__YOUR INSTRUCTIONS__:
In the listing that follows, locate the line containing "- The first" and the line containing "- The second". Retype exactly those two lines and every line between them, and nothing more.

%%

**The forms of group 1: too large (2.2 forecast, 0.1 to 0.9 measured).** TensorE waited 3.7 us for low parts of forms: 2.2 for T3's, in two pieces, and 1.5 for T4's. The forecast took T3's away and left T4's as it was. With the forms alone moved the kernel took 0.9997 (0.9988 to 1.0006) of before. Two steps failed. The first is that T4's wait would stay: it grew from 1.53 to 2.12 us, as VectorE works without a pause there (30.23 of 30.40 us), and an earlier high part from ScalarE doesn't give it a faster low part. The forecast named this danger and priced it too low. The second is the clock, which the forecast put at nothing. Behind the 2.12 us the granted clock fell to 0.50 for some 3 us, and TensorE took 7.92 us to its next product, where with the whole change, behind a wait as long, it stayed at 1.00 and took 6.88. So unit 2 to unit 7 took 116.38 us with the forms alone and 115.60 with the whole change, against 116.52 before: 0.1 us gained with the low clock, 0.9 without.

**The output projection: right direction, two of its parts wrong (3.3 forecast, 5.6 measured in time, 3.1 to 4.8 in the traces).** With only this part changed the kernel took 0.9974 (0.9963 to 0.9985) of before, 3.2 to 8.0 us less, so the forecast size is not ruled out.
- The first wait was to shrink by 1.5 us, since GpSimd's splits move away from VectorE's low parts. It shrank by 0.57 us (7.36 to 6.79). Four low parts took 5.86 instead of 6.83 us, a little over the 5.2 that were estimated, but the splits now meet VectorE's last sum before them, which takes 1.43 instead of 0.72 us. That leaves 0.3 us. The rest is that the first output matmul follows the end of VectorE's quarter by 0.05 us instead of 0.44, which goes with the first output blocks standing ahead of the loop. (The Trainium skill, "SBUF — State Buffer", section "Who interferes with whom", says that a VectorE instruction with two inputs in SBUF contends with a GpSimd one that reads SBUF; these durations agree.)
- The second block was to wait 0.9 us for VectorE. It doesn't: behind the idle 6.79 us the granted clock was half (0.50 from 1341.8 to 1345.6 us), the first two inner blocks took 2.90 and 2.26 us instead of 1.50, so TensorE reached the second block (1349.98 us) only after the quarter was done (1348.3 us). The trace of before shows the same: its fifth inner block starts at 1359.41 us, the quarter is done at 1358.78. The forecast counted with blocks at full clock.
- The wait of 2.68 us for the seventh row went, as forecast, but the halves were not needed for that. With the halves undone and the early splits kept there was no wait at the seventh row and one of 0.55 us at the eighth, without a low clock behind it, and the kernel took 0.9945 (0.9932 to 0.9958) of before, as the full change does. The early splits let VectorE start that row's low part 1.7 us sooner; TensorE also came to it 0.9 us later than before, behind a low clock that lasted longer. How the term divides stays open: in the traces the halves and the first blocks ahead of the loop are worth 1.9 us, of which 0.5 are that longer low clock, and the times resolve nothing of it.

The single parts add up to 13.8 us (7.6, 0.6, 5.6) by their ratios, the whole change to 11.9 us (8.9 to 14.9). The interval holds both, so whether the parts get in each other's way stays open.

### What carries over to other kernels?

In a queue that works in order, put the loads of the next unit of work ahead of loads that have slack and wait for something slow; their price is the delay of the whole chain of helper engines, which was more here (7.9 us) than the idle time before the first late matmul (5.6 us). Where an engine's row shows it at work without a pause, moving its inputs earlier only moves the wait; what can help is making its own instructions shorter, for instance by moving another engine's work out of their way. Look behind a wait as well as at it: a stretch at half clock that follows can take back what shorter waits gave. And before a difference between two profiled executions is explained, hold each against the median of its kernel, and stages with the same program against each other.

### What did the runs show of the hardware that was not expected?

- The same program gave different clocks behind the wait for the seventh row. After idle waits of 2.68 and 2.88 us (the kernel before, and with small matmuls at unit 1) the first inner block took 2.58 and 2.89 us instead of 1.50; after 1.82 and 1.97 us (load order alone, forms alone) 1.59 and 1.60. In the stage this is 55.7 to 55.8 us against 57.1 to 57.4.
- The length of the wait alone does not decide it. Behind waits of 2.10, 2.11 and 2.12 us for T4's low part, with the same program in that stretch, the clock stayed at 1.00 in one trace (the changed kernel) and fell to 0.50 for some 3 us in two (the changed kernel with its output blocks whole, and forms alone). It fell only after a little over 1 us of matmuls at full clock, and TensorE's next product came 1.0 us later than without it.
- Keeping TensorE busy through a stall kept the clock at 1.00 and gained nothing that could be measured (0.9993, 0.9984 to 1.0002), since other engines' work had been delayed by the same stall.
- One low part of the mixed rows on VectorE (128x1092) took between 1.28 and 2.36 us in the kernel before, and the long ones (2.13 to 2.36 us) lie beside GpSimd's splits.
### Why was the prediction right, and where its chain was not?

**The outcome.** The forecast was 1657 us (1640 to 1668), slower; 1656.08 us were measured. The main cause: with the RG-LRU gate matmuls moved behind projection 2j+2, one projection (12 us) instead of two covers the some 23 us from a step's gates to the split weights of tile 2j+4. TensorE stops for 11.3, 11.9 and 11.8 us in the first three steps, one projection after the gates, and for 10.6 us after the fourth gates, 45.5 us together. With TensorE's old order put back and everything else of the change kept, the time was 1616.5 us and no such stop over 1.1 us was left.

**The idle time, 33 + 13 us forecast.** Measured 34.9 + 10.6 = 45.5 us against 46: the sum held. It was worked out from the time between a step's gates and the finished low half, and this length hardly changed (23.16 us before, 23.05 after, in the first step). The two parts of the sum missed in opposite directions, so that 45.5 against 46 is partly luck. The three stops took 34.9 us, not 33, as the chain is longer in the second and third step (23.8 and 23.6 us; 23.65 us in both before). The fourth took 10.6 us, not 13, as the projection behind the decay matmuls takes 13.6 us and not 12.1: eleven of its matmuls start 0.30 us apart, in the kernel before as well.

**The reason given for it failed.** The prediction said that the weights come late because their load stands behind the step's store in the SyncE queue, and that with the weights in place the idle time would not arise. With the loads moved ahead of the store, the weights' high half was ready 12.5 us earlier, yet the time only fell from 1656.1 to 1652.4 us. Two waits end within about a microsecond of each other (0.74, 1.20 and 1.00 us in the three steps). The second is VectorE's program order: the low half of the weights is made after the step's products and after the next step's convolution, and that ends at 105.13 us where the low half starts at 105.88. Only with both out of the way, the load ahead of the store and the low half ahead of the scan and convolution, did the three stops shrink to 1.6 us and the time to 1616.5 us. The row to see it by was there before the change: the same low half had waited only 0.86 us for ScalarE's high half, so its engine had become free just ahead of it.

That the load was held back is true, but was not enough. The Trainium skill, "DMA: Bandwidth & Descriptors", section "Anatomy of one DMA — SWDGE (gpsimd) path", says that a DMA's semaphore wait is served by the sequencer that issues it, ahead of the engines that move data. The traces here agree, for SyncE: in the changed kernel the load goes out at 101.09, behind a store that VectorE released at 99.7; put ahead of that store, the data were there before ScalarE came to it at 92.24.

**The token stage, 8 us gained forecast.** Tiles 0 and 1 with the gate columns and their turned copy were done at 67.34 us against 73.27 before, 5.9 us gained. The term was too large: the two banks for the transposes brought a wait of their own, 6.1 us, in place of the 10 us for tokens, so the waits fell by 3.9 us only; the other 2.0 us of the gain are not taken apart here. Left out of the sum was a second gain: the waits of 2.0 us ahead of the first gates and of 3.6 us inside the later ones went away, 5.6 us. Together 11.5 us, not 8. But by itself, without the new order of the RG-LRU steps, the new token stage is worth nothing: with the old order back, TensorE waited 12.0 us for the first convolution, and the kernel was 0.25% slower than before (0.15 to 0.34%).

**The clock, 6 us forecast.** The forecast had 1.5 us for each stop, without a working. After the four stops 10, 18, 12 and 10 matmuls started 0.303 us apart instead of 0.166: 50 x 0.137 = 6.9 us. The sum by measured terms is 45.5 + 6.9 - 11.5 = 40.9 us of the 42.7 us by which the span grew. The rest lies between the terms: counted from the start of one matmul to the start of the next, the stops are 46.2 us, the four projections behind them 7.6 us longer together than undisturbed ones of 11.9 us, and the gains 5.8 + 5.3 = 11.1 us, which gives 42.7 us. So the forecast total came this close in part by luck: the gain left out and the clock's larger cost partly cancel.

%%

__PROBLEM SOLUTION__:
- The first wait was to shrink by 1.5 us, since GpSimd's splits move away from VectorE's low parts. It shrank by 0.57 us (7.36 to 6.79). Four low parts took 5.86 instead of 6.83 us, a little over the 5.2 that were estimated, but the splits now meet VectorE's last sum before them, which takes 1.43 instead of 0.72 us. That leaves 0.3 us. The rest is that the first output matmul follows the end of VectorE's quarter by 0.05 us instead of 0.44, which goes with the first output blocks standing ahead of the loop. (The Trainium skill, "SBUF — State Buffer", section "Who interferes with whom", says that a VectorE instruction with two inputs in SBUF contends with a GpSimd one that reads SBUF; these durations agree.)
- The second block was to wait 0.9 us for VectorE. It doesn't: behind the idle 6.79 us the granted clock was half (0.50 from 1341.8 to 1345.6 us), the first two inner blocks took 2.90 and 2.26 us instead of 1.50, so TensorE reached the second block (1349.98 us) only after the quarter was done (1348.3 us). The trace of before shows the same: its fifth inner block starts at 1359.41 us, the quarter is done at 1358.78. The forecast counted with blocks at full clock.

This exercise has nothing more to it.